| BRIEF |
Could you return every line of the records below that contains the word "times"?

━━ DATA

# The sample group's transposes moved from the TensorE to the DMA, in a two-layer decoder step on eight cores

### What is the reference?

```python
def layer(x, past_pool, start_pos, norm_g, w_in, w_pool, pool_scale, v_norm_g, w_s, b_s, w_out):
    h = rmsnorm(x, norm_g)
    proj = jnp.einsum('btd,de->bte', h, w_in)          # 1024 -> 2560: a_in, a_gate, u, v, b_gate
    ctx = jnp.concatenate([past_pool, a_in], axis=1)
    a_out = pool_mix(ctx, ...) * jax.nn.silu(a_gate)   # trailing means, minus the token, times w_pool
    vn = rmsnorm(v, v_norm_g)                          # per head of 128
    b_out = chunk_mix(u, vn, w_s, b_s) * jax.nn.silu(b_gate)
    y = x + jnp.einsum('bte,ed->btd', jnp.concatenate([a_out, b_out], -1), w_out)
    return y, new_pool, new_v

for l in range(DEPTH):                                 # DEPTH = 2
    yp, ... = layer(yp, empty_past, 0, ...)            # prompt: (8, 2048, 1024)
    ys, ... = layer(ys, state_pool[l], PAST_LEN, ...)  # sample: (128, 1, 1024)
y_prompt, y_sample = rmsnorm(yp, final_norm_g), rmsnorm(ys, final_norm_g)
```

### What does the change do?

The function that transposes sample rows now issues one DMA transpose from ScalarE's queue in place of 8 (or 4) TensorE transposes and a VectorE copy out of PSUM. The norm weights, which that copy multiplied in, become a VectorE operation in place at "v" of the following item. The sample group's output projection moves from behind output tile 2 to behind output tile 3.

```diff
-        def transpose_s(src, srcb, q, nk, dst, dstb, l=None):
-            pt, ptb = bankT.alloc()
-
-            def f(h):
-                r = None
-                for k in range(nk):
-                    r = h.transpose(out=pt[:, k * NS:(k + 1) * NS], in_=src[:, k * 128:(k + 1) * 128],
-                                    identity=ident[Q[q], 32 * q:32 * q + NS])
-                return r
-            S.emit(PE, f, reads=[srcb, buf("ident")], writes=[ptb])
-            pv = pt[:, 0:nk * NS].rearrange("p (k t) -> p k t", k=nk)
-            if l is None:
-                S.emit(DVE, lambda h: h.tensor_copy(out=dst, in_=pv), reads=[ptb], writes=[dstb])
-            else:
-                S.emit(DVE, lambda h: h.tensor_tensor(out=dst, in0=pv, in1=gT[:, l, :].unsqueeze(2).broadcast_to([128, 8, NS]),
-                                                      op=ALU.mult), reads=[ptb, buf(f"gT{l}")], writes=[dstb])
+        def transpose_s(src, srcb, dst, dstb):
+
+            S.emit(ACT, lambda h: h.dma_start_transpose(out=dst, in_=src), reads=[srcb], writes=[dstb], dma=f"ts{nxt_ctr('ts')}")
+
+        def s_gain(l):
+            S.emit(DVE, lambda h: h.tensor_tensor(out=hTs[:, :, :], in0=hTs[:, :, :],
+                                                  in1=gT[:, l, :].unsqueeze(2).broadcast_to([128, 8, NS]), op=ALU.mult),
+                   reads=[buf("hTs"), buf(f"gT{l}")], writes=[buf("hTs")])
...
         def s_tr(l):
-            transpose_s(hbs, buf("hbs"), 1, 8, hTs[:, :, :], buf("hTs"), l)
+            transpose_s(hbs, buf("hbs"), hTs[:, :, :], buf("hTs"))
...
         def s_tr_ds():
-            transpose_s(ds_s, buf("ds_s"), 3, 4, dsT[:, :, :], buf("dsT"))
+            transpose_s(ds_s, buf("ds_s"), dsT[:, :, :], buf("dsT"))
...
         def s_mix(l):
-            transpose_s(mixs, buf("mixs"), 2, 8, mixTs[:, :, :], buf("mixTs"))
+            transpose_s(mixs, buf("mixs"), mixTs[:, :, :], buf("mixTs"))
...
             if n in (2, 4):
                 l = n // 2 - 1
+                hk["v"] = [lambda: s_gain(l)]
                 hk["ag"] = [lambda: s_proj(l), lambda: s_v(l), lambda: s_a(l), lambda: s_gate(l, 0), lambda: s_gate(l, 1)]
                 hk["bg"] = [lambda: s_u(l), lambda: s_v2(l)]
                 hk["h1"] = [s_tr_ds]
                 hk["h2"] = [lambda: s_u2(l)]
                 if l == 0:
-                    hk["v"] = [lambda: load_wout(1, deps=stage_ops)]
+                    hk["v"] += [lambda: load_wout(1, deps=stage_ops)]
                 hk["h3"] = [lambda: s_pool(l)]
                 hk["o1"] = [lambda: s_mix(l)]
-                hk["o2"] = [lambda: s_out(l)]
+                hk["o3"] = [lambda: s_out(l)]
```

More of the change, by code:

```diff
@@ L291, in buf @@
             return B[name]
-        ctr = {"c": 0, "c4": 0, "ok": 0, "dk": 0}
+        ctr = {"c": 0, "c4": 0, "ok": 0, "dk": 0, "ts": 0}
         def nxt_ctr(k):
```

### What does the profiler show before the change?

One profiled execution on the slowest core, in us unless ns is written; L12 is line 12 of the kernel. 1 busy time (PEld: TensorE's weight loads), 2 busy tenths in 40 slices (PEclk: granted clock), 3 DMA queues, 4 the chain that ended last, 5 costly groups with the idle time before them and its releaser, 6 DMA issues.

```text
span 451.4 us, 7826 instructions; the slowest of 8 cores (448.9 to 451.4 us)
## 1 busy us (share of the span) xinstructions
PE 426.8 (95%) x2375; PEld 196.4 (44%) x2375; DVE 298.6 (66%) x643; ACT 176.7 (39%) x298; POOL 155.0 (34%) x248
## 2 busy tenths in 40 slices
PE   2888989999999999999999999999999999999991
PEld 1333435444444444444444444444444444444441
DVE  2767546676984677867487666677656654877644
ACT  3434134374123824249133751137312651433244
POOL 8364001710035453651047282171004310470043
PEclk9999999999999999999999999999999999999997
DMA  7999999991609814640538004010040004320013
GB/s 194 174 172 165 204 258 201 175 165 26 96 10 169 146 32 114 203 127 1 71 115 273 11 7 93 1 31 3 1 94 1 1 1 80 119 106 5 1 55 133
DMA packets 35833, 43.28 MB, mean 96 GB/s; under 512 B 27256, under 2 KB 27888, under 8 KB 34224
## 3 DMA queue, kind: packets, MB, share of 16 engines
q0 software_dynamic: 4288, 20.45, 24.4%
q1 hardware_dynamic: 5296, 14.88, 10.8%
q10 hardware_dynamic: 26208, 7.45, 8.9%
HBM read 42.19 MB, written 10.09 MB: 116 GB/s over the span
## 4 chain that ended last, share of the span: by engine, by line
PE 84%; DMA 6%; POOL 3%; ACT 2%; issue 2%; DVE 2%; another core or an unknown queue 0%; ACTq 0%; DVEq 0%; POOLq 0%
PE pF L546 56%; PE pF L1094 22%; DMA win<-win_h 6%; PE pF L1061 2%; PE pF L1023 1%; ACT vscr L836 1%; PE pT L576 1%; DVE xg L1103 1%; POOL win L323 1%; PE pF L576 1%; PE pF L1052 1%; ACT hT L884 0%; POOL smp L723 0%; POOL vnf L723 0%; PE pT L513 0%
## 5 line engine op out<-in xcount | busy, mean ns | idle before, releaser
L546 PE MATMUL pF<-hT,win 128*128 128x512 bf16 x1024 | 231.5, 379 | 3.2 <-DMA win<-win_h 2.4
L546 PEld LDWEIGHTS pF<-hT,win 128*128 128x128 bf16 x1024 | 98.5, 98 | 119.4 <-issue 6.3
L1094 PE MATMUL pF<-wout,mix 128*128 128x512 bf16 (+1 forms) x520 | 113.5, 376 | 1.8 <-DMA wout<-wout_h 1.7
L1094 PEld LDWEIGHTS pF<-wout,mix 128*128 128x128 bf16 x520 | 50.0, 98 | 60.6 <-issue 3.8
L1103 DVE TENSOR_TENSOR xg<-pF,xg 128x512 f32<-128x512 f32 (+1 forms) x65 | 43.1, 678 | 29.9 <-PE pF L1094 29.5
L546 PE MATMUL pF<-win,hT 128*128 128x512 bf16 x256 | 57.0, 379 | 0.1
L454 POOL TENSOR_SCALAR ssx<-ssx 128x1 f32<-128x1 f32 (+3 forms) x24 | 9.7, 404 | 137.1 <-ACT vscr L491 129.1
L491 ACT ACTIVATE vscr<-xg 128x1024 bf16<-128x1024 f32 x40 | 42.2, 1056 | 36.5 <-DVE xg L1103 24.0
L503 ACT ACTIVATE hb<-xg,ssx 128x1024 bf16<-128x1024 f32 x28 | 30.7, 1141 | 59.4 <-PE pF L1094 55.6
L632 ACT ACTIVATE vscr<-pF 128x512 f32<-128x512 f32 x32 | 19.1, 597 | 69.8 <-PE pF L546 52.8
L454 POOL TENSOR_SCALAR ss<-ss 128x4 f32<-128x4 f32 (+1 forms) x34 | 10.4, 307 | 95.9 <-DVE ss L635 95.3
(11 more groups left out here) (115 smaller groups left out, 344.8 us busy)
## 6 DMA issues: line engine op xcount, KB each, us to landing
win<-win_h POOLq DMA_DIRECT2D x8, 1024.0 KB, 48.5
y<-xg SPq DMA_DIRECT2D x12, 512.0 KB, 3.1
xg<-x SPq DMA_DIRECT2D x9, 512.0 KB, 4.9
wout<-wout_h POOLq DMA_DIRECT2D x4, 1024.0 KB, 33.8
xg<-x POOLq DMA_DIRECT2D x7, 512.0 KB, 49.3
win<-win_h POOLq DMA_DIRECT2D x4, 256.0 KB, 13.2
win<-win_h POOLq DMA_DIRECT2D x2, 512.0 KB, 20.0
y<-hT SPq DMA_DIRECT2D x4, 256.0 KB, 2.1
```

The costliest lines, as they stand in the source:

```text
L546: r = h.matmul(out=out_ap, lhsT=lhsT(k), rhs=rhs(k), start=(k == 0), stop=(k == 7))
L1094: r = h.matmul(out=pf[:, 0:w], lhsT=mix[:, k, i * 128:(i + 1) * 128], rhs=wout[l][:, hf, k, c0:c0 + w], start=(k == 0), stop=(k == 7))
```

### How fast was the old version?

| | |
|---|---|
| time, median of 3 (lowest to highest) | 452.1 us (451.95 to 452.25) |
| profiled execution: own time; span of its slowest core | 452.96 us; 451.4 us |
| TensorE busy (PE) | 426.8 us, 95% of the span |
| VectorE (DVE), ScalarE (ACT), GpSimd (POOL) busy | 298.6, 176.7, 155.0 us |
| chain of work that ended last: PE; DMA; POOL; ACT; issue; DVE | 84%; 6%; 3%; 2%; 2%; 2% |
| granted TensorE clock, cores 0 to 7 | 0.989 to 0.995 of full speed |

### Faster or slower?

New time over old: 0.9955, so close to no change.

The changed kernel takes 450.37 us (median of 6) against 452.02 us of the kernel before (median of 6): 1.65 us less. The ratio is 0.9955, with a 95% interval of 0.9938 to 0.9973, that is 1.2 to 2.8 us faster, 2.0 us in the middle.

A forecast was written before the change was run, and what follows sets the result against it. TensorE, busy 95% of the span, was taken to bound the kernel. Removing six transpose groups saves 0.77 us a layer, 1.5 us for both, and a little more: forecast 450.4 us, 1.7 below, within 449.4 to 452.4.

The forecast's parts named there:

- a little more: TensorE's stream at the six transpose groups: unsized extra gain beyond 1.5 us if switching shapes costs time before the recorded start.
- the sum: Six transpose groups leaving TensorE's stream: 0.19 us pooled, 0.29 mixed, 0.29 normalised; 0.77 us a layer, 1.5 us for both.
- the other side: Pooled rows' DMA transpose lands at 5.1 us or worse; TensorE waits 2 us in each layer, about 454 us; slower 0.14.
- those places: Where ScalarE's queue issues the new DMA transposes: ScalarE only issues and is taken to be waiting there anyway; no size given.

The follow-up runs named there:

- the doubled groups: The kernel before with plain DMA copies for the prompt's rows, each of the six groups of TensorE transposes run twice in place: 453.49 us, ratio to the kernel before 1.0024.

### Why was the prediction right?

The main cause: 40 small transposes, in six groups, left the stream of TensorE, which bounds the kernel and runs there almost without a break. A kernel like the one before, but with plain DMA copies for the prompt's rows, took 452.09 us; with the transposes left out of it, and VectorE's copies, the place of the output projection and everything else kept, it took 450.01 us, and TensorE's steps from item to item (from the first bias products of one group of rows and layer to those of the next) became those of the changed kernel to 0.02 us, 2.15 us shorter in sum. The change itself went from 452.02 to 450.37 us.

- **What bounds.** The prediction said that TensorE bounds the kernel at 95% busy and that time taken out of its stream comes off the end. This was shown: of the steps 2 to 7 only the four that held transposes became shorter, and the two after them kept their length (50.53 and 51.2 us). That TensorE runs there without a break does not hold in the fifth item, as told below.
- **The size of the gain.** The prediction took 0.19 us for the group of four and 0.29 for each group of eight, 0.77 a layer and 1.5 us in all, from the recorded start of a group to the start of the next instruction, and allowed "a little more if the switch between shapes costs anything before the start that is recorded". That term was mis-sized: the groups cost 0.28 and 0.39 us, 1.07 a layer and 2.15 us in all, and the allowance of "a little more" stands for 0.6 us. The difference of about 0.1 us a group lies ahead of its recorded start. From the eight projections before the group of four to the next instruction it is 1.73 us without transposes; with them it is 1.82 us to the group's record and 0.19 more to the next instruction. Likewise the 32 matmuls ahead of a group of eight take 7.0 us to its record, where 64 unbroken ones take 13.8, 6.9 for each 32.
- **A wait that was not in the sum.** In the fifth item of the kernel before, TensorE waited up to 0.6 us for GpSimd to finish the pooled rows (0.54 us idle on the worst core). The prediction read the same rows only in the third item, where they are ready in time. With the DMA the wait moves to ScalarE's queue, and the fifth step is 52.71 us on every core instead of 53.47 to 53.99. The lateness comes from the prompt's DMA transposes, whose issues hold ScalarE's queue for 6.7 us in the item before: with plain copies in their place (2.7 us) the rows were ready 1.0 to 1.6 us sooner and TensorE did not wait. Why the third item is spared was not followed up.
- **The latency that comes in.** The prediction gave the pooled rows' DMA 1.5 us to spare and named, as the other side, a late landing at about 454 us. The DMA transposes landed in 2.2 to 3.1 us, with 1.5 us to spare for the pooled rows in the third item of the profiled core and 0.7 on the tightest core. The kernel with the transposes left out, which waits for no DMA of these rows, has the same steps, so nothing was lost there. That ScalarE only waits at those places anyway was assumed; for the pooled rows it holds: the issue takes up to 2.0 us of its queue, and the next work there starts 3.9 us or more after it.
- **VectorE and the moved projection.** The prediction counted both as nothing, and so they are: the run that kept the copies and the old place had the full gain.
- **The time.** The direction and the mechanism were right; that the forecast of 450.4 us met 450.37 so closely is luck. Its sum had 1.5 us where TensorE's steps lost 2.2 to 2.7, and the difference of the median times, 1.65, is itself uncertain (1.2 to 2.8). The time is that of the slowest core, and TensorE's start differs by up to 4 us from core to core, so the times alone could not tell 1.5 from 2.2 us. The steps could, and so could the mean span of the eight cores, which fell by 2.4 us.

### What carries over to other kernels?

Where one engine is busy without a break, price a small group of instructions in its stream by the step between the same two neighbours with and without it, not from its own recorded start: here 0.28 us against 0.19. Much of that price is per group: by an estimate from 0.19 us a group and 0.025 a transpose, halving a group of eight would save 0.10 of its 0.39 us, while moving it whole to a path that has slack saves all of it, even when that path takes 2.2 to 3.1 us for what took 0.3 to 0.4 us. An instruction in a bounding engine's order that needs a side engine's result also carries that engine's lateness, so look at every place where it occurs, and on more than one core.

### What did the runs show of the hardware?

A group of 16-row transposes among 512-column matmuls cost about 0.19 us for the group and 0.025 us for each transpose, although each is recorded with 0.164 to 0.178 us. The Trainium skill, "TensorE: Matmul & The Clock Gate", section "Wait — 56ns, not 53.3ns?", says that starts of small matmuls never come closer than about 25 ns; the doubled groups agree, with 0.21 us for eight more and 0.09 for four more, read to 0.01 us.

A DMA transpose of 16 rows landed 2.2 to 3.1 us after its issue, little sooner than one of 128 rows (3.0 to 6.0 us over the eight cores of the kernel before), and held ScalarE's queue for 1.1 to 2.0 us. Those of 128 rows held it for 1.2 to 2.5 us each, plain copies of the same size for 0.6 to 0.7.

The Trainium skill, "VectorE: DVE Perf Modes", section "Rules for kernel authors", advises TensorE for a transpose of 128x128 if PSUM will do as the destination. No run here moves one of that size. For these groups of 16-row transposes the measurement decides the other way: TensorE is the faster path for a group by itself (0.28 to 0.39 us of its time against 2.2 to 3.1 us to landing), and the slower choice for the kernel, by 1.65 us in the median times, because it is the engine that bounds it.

━━━━

| WORKED SOLUTION |
    a_out = pool_mix(ctx, ...) * jax.nn.silu(a_gate)   # trailing means, minus the token, times w_pool
- **The time.** The direction and the mechanism were right; that the forecast of 450.4 us met 450.37 so closely is luck. Its sum had 1.5 us where TensorE's steps lost 2.2 to 2.7, and the difference of the median times, 1.65, is itself uncertain (1.2 to 2.8). The time is that of the slowest core, and TensorE's start differs by up to 4 us from core to core, so the times alone could not tell 1.5 from 2.2 us. The steps could, and so could the mean span of the eight cores, which fell by 2.4 us.
The Trainium skill, "VectorE: DVE Perf Modes", section "Rules for kernel authors", advises TensorE for a transpose of 128x128 if PSUM will do as the destination. No run here moves one of that size. For these groups of 16-row transposes the measurement decides the other way: TensorE is the faster path for a group by itself (0.28 to 0.39 us of its time against 2.2 to 3.1 us to landing), and the slower choice for the kernel, by 1.65 us in the median times, because it is the engine that bounds it.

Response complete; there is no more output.